DATASET EXTRACT below:

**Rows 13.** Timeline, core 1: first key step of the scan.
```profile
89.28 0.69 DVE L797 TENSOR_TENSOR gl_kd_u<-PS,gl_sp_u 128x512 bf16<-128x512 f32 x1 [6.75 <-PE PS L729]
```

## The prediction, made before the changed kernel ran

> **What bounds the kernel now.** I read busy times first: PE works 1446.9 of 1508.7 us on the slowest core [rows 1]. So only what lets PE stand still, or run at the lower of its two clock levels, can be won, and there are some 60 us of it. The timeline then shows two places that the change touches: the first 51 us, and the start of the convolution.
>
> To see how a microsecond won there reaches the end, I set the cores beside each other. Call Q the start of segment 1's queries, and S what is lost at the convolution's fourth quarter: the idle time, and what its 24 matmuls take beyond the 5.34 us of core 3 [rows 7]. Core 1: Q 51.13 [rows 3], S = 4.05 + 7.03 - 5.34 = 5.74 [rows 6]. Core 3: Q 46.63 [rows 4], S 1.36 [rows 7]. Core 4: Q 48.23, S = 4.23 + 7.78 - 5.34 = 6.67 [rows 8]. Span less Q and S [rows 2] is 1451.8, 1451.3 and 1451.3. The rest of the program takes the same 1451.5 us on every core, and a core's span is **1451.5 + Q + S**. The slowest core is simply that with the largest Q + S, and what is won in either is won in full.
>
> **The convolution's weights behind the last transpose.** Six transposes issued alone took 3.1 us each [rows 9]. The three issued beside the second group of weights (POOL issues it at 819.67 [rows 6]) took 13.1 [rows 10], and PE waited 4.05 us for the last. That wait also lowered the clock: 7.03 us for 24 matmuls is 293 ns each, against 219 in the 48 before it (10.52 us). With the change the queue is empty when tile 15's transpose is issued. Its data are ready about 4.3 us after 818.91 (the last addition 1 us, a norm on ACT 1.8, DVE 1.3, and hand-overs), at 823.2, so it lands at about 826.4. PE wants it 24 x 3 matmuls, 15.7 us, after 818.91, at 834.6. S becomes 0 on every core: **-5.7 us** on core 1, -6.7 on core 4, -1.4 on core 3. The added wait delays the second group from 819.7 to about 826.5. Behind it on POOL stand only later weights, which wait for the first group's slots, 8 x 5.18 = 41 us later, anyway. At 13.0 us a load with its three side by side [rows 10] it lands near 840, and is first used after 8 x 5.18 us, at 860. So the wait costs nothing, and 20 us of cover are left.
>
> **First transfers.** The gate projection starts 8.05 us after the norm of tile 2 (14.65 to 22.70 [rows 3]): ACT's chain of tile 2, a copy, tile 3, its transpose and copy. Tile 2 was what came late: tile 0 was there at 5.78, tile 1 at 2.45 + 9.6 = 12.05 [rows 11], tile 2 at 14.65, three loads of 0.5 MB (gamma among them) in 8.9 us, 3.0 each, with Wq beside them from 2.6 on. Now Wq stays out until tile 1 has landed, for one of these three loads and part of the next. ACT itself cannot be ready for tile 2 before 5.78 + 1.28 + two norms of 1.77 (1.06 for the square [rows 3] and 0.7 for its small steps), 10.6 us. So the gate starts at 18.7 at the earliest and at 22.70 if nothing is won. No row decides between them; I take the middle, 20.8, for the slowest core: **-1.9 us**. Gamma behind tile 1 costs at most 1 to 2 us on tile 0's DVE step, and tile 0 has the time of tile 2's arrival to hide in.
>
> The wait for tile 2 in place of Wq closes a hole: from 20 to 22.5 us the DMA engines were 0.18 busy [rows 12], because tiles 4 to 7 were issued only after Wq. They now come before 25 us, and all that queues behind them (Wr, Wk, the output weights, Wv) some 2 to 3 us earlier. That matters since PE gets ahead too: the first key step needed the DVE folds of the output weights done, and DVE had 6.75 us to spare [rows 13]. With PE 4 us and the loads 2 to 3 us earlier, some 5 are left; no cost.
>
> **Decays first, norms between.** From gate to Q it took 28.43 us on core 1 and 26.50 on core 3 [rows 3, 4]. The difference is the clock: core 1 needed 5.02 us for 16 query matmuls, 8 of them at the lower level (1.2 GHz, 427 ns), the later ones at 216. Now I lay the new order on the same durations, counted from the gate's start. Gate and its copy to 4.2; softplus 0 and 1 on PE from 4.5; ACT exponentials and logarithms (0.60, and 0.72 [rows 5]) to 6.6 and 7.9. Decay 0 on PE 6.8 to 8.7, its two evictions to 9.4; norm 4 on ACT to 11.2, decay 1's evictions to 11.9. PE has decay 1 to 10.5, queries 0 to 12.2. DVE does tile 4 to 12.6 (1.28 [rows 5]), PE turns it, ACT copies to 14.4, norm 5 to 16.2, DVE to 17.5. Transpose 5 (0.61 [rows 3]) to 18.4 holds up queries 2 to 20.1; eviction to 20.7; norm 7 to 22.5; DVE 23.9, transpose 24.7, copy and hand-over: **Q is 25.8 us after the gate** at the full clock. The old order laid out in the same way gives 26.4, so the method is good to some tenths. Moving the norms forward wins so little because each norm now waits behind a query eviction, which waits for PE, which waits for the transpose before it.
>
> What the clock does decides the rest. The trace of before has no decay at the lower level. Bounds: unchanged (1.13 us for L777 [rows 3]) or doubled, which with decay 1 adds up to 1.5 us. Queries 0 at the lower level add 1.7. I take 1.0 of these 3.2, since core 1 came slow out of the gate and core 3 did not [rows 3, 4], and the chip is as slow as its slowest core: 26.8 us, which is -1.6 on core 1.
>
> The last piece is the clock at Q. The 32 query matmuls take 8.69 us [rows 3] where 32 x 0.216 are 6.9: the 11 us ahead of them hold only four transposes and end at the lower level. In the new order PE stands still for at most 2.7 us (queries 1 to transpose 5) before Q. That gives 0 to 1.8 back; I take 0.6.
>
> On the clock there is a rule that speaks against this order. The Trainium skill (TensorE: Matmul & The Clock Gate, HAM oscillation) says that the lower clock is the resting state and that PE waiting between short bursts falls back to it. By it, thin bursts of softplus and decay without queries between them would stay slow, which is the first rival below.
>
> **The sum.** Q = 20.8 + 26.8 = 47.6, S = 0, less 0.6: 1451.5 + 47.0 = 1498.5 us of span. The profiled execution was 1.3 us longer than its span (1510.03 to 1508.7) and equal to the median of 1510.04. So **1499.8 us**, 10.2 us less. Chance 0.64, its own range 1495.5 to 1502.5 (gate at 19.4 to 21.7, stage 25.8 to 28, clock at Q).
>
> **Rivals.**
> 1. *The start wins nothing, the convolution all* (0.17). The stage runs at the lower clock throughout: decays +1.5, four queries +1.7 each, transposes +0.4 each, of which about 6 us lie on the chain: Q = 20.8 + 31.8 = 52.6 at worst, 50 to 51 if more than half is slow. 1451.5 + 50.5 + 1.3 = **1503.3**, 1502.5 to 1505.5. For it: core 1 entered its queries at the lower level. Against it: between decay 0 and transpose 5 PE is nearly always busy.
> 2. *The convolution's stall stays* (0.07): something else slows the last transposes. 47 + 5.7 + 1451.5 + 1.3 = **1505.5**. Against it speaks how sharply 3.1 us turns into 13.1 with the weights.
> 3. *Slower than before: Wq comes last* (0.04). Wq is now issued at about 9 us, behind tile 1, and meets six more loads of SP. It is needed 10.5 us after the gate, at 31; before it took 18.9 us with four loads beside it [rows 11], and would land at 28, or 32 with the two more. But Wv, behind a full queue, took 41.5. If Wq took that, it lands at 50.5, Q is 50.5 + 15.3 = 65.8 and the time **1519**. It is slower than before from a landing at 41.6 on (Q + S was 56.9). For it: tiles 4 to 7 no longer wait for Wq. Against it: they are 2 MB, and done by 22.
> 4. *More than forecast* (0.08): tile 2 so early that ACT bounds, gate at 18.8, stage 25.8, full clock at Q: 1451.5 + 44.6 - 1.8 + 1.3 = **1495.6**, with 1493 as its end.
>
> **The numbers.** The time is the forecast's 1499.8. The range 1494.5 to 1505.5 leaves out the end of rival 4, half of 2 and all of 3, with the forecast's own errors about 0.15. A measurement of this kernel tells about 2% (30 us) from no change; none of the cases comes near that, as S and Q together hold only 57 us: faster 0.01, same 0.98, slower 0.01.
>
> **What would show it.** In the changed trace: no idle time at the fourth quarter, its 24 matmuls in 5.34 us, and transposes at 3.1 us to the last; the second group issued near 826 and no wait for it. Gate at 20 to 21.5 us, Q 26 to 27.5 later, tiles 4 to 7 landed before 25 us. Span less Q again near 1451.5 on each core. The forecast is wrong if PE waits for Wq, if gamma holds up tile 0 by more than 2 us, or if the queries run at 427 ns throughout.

End of DATASET EXTRACT.

TASK ITEM - Every line above that holds "stays" should be copied out.

THE ANSWER -
> **First transfers.** The gate projection starts 8.05 us after the norm of tile 2 (14.65 to 22.70 [rows 3]): ACT's chain of tile 2, a copy, tile 3, its transpose and copy. Tile 2 was what came late: tile 0 was there at 5.78, tile 1 at 2.45 + 9.6 = 12.05 [rows 11], tile 2 at 14.65, three loads of 0.5 MB (gamma among them) in 8.9 us, 3.0 each, with Wq beside them from 2.6 on. Now Wq stays out until tile 1 has landed, for one of these three loads and part of the next. ACT itself cannot be ready for tile 2 before 5.78 + 1.28 + two norms of 1.77 (1.06 for the square [rows 3] and 0.7 for its small steps), 10.6 us. So the gate starts at 18.7 at the earliest and at 22.70 if nothing is won. No row decides between them; I take the middle, 20.8, for the slowest core: **-1.9 us**. Gamma behind tile 1 costs at most 1 to 2 us on tile 0's DVE step, and tile 0 has the time of tile 2's arrival to hide in.
> 2. *The convolution's stall stays* (0.07): something else slows the last transposes. 47 + 5.7 + 1451.5 + 1.3 = **1505.5**. Against it speaks how sharply 3.1 us turns into 13.1 with the weights.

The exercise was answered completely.